_TASK PROMPT_. Up to and including the line containing "TOPK_MAX = 256", set down each line of the entries below exactly, starting from the first, and leave out the rest.
-=-=-=-=-
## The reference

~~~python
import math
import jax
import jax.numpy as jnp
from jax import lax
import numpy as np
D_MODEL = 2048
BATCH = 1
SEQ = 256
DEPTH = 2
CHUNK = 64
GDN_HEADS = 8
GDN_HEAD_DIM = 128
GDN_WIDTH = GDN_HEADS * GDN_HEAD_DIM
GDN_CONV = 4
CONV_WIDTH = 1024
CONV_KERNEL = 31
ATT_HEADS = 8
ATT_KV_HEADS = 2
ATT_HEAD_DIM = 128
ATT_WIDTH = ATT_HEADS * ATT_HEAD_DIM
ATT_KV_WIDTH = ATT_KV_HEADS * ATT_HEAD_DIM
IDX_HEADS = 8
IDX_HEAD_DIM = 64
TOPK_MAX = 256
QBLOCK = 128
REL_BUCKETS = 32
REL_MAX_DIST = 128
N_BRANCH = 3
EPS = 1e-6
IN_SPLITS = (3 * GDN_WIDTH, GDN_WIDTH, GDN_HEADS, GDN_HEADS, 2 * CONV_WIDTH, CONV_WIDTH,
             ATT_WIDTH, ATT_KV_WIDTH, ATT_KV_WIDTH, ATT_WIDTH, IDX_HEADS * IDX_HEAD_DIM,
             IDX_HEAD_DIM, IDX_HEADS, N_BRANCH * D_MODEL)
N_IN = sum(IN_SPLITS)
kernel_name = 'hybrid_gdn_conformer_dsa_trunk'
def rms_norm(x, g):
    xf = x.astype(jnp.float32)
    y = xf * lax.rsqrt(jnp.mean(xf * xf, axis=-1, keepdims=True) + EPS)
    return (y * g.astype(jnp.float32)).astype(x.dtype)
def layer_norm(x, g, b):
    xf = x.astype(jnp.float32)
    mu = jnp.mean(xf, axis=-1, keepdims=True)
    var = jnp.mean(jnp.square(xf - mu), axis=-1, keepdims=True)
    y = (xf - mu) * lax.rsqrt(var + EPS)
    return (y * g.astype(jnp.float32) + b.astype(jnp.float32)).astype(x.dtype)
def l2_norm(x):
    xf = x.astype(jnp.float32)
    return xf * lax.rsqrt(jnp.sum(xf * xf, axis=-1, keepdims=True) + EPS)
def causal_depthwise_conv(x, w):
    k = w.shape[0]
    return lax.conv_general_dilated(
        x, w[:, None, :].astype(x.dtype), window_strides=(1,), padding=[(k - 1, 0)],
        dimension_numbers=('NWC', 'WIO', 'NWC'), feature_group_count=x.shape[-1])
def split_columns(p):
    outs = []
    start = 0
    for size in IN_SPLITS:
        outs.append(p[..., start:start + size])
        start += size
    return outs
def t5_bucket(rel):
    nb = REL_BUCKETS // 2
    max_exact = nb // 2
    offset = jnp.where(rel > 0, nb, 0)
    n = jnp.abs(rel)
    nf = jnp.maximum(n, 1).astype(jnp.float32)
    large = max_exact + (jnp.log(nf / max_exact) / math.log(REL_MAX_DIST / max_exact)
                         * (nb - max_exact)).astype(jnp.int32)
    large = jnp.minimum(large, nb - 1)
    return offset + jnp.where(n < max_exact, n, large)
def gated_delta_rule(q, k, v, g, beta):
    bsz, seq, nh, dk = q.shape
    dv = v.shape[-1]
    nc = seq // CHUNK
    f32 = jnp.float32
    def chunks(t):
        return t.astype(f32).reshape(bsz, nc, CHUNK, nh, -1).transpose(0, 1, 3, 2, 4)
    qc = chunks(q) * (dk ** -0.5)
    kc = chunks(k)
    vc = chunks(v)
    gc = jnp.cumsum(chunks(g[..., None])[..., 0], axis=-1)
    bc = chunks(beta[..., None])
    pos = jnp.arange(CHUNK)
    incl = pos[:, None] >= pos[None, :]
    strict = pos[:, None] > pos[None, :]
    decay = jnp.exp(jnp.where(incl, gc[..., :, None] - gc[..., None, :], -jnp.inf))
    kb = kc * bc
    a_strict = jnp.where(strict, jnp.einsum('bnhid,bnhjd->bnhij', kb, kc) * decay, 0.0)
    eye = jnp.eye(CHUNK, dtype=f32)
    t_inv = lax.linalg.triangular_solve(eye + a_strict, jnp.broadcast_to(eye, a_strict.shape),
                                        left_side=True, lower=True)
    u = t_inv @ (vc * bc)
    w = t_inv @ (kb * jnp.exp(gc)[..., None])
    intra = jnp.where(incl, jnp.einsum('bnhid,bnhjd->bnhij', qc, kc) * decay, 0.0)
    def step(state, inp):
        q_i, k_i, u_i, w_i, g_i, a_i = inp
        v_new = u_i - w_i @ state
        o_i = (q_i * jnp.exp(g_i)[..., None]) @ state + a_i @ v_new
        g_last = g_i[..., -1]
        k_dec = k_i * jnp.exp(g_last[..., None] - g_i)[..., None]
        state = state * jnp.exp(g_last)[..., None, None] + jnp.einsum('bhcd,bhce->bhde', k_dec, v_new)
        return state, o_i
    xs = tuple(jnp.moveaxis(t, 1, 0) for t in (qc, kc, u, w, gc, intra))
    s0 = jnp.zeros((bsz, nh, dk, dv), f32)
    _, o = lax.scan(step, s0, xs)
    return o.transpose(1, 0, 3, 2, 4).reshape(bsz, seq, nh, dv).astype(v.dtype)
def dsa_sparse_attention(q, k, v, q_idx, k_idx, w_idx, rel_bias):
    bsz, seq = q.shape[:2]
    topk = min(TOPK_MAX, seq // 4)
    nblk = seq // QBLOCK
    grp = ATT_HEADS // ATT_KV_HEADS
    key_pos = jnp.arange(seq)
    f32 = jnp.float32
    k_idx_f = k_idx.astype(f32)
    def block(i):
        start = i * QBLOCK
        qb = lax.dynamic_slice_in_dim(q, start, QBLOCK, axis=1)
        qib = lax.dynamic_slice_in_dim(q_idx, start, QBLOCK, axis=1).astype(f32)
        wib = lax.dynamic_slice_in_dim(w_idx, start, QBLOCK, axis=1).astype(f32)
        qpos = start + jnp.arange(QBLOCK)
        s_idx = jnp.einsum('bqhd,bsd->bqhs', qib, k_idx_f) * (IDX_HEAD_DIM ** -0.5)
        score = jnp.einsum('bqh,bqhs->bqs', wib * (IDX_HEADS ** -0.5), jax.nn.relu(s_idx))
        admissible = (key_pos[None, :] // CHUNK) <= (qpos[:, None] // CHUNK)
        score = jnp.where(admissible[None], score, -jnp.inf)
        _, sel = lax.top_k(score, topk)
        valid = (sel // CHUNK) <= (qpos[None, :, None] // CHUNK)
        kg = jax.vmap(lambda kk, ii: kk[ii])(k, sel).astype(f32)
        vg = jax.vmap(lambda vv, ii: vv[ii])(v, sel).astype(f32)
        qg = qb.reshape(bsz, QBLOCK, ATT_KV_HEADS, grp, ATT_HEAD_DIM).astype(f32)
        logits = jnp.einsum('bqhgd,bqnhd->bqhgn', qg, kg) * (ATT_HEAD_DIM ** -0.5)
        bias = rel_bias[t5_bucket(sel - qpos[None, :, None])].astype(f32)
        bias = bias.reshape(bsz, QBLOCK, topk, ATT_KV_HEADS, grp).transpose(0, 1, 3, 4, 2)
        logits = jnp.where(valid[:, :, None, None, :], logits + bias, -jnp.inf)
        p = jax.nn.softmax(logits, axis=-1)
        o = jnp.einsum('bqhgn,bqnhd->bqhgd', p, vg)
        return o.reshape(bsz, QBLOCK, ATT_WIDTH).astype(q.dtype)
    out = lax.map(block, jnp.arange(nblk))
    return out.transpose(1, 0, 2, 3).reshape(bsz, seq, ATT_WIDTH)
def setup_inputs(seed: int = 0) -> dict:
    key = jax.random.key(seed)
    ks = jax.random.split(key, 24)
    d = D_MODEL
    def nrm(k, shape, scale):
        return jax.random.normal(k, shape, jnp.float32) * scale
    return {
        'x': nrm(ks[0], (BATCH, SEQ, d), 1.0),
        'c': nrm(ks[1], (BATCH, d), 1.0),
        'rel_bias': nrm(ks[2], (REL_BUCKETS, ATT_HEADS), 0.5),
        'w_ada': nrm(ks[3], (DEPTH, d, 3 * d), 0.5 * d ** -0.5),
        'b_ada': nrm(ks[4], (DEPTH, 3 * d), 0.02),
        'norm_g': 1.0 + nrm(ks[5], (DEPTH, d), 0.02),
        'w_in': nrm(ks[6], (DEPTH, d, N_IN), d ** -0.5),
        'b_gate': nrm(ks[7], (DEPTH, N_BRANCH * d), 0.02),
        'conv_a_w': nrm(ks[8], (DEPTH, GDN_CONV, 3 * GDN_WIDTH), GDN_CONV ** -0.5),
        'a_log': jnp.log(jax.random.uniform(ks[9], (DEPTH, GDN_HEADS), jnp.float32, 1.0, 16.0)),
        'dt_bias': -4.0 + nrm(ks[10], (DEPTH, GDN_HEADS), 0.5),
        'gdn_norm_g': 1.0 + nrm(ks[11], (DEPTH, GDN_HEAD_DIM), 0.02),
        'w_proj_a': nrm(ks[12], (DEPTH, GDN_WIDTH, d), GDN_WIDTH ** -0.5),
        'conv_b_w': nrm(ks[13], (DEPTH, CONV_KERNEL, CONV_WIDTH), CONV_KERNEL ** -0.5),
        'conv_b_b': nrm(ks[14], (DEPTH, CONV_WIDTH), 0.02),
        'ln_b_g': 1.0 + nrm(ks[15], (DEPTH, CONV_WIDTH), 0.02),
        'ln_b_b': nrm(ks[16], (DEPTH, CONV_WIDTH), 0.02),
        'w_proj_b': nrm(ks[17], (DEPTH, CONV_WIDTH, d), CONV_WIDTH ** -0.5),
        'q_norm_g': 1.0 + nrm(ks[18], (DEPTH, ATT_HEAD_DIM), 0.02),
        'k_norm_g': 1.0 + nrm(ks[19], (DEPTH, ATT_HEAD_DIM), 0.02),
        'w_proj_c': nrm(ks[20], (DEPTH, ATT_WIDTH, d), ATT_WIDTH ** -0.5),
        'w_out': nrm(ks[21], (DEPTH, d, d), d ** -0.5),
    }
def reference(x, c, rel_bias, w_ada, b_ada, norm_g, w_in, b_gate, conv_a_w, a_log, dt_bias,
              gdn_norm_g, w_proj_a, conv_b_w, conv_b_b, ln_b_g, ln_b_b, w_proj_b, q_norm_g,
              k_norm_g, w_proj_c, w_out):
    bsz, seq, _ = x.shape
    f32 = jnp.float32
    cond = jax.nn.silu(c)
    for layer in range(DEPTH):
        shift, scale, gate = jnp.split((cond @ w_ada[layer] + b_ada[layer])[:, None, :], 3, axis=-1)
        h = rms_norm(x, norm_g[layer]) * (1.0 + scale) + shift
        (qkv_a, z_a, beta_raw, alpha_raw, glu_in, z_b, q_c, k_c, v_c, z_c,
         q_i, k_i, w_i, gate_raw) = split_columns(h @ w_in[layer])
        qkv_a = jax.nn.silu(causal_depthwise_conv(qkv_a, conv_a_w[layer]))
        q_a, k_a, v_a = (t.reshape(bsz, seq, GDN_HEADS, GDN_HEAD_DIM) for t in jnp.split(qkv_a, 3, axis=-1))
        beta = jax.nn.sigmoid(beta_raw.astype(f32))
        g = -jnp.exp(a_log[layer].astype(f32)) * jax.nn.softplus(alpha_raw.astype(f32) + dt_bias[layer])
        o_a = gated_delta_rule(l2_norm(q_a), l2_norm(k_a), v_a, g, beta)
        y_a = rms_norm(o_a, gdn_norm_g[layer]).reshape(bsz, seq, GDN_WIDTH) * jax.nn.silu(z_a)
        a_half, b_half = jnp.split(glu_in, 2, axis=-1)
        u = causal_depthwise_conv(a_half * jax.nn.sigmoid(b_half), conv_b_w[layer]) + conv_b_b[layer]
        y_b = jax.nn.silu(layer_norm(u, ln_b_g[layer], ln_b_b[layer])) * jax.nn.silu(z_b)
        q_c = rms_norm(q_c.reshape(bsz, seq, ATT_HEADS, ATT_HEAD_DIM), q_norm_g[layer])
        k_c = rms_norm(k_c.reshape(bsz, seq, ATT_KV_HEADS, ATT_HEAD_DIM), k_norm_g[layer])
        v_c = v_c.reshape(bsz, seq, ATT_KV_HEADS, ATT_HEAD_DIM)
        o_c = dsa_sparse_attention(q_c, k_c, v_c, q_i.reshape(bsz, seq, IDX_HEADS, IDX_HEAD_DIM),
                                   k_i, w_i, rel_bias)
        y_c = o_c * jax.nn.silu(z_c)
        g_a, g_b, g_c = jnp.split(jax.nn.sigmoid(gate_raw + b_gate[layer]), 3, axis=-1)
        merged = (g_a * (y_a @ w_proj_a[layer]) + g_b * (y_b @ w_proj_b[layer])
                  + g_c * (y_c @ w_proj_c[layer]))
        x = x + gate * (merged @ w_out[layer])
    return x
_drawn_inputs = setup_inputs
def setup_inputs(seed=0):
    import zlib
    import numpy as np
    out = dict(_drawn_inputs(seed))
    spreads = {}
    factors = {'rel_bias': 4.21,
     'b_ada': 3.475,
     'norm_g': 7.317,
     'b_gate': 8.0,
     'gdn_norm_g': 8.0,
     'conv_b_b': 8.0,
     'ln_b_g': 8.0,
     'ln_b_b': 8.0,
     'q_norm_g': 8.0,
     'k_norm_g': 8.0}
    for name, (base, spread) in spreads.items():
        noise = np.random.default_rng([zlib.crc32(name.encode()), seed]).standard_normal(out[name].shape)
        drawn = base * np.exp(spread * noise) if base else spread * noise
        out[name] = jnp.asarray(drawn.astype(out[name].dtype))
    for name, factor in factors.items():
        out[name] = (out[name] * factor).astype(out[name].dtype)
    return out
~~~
-=-=-=-=-
_OUTPUT FOR THIS EXERCISE_.
## The reference

~~~python
import math
import jax
import jax.numpy as jnp
from jax import lax
import numpy as np
D_MODEL = 2048
BATCH = 1
SEQ = 256
DEPTH = 2
CHUNK = 64
GDN_HEADS = 8
GDN_HEAD_DIM = 128
GDN_WIDTH = GDN_HEADS * GDN_HEAD_DIM
GDN_CONV = 4
CONV_WIDTH = 1024
CONV_KERNEL = 31
ATT_HEADS = 8
ATT_KV_HEADS = 2
ATT_HEAD_DIM = 128
ATT_WIDTH = ATT_HEADS * ATT_HEAD_DIM
ATT_KV_WIDTH = ATT_KV_HEADS * ATT_HEAD_DIM
IDX_HEADS = 8
IDX_HEAD_DIM = 64
TOPK_MAX = 256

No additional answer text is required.